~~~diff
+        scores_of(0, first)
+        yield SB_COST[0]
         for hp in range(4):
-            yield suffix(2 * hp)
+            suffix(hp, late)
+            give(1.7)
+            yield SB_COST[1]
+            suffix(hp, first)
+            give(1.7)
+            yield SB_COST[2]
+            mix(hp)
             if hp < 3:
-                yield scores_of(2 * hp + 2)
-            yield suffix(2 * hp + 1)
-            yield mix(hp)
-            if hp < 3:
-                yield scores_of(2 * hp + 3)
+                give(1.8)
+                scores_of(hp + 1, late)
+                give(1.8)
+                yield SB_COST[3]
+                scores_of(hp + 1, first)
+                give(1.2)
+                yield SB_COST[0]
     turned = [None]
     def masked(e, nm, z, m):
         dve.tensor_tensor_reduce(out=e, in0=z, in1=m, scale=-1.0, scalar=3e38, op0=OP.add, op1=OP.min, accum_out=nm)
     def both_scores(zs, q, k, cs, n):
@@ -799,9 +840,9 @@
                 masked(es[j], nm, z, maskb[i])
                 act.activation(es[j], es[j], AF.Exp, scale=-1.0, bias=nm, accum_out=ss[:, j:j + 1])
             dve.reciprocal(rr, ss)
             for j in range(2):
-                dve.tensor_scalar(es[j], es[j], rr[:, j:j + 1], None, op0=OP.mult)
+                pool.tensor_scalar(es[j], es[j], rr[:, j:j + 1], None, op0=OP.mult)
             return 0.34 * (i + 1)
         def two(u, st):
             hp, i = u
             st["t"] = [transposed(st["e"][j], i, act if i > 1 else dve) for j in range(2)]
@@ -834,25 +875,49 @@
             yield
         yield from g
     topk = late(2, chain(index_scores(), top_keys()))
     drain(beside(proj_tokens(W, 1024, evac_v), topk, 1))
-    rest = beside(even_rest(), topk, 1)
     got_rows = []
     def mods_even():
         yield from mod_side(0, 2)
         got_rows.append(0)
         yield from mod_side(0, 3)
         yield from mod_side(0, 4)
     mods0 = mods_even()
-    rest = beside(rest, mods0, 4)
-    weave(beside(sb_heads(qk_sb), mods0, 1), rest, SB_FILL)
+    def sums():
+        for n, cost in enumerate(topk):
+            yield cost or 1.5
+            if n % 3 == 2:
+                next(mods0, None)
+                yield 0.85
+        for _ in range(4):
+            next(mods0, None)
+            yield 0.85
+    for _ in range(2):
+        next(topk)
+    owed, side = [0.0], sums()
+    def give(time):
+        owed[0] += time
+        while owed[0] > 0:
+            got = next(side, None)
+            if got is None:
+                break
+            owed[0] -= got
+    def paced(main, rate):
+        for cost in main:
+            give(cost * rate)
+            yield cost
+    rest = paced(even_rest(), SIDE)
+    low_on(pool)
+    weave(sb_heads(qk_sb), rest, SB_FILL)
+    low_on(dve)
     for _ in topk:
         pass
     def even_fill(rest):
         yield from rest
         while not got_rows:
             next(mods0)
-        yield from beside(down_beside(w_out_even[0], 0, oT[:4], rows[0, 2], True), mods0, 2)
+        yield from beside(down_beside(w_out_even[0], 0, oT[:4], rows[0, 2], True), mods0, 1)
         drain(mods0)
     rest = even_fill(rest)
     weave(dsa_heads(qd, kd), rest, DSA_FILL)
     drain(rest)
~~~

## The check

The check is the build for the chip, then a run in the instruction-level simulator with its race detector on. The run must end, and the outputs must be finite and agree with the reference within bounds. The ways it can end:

• **Problem description**
From the listing above, copy every line that holds the string "topk".

• **Solution for this problem**
     topk = late(2, chain(index_scores(), top_keys()))
     drain(beside(proj_tokens(W, 1024, evac_v), topk, 1))
-    rest = beside(even_rest(), topk, 1)
+        for n, cost in enumerate(topk):
+        next(topk)
     for _ in topk:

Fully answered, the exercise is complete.